====== Supplied entries ======

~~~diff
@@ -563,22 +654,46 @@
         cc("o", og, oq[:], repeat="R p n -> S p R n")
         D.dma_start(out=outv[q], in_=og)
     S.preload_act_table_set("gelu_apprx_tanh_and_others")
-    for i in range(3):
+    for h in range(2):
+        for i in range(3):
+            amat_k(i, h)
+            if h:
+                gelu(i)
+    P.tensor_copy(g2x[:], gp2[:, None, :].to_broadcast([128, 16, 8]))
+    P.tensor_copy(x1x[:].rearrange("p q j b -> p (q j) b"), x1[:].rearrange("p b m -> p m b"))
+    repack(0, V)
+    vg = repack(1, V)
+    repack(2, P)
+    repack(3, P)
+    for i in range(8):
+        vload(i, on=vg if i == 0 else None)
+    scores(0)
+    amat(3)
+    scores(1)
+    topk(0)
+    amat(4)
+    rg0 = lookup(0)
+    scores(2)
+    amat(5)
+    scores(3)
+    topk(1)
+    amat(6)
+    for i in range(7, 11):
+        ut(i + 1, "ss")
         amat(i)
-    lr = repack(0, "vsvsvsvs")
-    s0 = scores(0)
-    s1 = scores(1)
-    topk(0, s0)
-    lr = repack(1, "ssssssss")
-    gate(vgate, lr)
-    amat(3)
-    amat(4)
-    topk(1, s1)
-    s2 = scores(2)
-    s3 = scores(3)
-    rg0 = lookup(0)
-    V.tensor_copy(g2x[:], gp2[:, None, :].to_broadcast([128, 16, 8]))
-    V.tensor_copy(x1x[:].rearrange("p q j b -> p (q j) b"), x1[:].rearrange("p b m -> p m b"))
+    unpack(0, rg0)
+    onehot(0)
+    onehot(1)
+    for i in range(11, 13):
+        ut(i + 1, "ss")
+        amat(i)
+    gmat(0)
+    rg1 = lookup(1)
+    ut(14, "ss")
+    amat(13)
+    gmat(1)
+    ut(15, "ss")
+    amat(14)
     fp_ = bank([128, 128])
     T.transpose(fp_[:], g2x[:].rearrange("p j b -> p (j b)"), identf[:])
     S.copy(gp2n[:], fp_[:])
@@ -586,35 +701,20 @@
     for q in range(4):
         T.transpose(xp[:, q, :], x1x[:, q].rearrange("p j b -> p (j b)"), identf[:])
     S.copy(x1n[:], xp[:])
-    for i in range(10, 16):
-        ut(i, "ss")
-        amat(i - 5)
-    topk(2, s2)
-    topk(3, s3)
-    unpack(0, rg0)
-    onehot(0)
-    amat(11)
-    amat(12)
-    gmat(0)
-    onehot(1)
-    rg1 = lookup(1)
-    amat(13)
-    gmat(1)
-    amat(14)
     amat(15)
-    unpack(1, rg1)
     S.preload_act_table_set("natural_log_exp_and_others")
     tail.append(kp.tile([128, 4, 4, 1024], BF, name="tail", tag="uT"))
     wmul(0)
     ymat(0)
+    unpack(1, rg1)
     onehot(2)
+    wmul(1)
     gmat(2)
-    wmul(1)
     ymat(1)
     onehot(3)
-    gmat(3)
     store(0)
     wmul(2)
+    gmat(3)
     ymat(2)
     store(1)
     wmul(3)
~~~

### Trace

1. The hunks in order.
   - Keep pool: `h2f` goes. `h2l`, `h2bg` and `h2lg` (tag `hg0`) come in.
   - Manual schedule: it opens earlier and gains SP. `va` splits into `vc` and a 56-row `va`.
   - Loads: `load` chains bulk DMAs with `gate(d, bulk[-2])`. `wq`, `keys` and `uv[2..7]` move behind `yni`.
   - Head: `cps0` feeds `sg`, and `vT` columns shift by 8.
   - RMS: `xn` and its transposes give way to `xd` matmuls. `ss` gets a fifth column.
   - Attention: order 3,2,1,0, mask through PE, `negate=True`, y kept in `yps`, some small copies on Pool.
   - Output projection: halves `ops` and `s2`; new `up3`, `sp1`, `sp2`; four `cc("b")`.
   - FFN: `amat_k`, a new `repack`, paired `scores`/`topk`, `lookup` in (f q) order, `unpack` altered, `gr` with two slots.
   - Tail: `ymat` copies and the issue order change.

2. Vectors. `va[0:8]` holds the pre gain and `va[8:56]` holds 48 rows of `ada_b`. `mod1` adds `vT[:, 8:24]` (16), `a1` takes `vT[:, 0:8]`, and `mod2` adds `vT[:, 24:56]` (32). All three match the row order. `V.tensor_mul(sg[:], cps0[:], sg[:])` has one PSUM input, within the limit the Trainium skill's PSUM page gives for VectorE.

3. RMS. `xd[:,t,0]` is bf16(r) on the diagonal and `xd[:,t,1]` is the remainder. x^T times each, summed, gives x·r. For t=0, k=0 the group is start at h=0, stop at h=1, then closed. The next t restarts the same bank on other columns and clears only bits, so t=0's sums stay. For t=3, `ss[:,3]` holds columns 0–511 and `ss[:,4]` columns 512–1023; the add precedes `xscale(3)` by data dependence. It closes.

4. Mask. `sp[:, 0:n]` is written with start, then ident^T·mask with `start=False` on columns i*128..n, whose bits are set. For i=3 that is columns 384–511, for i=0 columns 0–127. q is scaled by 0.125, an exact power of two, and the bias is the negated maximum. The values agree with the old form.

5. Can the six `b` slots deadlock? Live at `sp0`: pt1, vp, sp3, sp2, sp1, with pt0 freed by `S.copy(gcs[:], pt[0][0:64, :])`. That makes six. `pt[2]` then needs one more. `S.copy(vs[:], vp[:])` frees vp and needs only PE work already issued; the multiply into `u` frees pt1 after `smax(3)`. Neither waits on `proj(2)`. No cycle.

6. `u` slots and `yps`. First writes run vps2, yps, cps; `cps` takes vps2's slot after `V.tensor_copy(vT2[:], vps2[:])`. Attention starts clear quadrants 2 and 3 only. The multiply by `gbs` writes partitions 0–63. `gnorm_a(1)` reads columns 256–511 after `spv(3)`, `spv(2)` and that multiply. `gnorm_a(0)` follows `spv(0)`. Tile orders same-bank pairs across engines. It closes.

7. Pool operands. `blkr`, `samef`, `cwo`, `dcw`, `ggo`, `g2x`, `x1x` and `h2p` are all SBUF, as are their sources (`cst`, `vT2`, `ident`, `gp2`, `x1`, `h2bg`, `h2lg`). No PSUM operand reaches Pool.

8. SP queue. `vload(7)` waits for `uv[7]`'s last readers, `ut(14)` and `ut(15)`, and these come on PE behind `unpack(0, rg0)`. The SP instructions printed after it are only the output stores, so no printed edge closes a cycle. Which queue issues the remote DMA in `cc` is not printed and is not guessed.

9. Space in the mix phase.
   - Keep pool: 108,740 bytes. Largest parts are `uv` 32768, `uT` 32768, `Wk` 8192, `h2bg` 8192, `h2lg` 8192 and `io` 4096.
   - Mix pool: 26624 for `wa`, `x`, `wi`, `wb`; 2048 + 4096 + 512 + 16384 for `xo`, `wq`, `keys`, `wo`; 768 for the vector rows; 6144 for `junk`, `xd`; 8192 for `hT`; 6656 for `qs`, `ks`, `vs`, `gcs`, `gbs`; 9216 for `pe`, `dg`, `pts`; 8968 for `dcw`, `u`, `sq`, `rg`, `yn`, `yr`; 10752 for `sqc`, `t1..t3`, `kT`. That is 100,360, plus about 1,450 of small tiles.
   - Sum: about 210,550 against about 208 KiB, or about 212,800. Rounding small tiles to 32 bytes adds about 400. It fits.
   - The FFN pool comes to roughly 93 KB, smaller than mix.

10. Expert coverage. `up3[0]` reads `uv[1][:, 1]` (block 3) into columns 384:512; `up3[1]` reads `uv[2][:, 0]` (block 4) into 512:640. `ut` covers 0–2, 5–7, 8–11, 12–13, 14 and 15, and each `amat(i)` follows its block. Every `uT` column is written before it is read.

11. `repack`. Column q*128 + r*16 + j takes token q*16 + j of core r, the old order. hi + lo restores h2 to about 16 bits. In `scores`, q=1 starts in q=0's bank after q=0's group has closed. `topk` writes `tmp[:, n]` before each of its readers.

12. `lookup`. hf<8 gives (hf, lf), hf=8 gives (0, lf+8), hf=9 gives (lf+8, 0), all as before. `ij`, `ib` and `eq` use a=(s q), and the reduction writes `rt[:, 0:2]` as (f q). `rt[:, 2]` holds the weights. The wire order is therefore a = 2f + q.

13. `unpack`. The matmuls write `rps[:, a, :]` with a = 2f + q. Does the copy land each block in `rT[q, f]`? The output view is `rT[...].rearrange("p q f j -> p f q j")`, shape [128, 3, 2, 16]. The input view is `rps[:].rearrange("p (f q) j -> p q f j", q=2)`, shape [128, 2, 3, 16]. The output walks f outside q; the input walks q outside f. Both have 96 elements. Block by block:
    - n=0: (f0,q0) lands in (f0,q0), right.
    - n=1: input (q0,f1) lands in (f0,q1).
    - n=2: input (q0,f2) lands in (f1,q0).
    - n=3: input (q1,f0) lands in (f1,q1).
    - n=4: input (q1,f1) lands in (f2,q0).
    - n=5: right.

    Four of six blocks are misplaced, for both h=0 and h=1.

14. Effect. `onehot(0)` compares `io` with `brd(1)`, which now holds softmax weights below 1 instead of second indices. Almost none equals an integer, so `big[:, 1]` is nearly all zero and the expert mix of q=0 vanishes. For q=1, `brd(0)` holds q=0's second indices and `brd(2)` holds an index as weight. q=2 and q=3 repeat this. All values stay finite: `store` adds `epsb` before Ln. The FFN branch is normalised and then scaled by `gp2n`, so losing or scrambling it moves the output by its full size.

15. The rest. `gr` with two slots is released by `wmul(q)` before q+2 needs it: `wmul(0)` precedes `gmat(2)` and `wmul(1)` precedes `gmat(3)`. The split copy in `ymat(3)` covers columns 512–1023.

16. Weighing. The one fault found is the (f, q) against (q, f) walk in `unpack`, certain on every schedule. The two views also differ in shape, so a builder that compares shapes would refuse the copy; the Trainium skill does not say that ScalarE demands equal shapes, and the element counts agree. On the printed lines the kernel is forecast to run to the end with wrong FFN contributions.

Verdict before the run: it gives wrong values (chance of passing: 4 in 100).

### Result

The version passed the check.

======

*Problem to solve*:
The lines above from the one containing "The matmuls write" through the one containing "- n=2: input (q0,f2) lands in (f1,q0)." are to be set down exactly, and no others.

*Output*:
13. `unpack`. The matmuls write `rps[:, a, :]` with a = 2f + q. Does the copy land each block in `rT[q, f]`? The output view is `rT[...].rearrange("p q f j -> p f q j")`, shape [128, 3, 2, 16]. The input view is `rps[:].rearrange("p (f q) j -> p q f j", q=2)`, shape [128, 2, 3, 16]. The output walks f outside q; the input walks q outside f. Both have 96 elements. Block by block:
    - n=0: (f0,q0) lands in (f0,q0), right.
    - n=1: input (q0,f1) lands in (f0,q1).
    - n=2: input (q0,f2) lands in (f1,q0).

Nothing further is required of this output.